What the task asks -
Set every line of the listing down again, keeping it identical.

Input for this task -
= Beginning of Section =
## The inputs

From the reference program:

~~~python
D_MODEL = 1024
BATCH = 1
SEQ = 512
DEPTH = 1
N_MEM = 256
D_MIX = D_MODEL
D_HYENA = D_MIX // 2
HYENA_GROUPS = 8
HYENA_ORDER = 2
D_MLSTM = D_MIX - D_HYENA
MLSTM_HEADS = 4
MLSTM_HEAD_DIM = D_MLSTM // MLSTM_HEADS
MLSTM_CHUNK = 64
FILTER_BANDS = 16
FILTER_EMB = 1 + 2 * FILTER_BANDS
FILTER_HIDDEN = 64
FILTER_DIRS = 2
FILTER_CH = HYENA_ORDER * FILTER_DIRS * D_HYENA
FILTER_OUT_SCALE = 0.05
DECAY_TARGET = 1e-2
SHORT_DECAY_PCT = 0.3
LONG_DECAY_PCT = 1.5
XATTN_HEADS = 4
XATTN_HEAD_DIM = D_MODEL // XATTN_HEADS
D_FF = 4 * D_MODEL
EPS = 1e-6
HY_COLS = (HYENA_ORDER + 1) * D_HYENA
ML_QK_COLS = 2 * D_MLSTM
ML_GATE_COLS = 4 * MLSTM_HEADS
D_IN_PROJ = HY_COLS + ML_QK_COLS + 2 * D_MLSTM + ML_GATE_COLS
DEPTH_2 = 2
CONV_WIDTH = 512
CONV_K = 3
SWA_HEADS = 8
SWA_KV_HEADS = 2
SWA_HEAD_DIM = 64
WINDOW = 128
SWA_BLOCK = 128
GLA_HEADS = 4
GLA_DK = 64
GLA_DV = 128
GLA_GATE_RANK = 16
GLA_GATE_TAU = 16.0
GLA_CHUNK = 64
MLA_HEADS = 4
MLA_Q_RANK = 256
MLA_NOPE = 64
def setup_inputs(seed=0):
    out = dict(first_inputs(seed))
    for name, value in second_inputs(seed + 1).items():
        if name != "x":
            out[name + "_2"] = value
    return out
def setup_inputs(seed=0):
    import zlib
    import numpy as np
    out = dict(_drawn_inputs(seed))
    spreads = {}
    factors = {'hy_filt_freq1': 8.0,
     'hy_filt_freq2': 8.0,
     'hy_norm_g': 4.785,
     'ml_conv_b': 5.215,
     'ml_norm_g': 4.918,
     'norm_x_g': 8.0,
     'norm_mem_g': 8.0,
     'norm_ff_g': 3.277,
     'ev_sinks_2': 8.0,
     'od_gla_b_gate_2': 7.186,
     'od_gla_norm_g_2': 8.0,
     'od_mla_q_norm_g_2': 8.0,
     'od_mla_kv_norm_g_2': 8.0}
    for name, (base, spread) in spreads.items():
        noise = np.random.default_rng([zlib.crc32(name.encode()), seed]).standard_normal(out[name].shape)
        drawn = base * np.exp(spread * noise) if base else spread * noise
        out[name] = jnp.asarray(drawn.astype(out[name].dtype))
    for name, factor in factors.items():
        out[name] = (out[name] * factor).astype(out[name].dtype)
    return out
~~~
= End of Section =
Exercise result -
## The inputs

From the reference program:

~~~python
D_MODEL = 1024
BATCH = 1
SEQ = 512
DEPTH = 1
N_MEM = 256
D_MIX = D_MODEL
D_HYENA = D_MIX // 2
HYENA_GROUPS = 8
HYENA_ORDER = 2
D_MLSTM = D_MIX - D_HYENA
MLSTM_HEADS = 4
MLSTM_HEAD_DIM = D_MLSTM // MLSTM_HEADS
MLSTM_CHUNK = 64
FILTER_BANDS = 16
FILTER_EMB = 1 + 2 * FILTER_BANDS
FILTER_HIDDEN = 64
FILTER_DIRS = 2
FILTER_CH = HYENA_ORDER * FILTER_DIRS * D_HYENA
FILTER_OUT_SCALE = 0.05
DECAY_TARGET = 1e-2
SHORT_DECAY_PCT = 0.3
LONG_DECAY_PCT = 1.5
XATTN_HEADS = 4
XATTN_HEAD_DIM = D_MODEL // XATTN_HEADS
D_FF = 4 * D_MODEL
EPS = 1e-6
HY_COLS = (HYENA_ORDER + 1) * D_HYENA
ML_QK_COLS = 2 * D_MLSTM
ML_GATE_COLS = 4 * MLSTM_HEADS
D_IN_PROJ = HY_COLS + ML_QK_COLS + 2 * D_MLSTM + ML_GATE_COLS
DEPTH_2 = 2
CONV_WIDTH = 512
CONV_K = 3
SWA_HEADS = 8
SWA_KV_HEADS = 2
SWA_HEAD_DIM = 64
WINDOW = 128
SWA_BLOCK = 128
GLA_HEADS = 4
GLA_DK = 64
GLA_DV = 128
GLA_GATE_RANK = 16
GLA_GATE_TAU = 16.0
GLA_CHUNK = 64
MLA_HEADS = 4
MLA_Q_RANK = 256
MLA_NOPE = 64
def setup_inputs(seed=0):
    out = dict(first_inputs(seed))
    for name, value in second_inputs(seed + 1).items():
        if name != "x":
            out[name + "_2"] = value
    return out
def setup_inputs(seed=0):
    import zlib
    import numpy as np
    out = dict(_drawn_inputs(seed))
    spreads = {}
    factors = {'hy_filt_freq1': 8.0,
     'hy_filt_freq2': 8.0,
     'hy_norm_g': 4.785,
     'ml_conv_b': 5.215,
     'ml_norm_g': 4.918,
     'norm_x_g': 8.0,
     'norm_mem_g': 8.0,
     'norm_ff_g': 3.277,
     'ev_sinks_2': 8.0,
     'od_gla_b_gate_2': 7.186,
     'od_gla_norm_g_2': 8.0,
     'od_mla_q_norm_g_2': 8.0,
     'od_mla_kv_norm_g_2': 8.0}
    for name, (base, spread) in spreads.items():
        noise = np.random.default_rng([zlib.crc32(name.encode()), seed]).standard_normal(out[name].shape)
        drawn = base * np.exp(spread * noise) if base else spread * noise
        out[name] = jnp.asarray(drawn.astype(out[name].dtype))
    for name, factor in factors.items():
        out[name] = (out[name] * factor).astype(out[name].dtype)
    return out
~~~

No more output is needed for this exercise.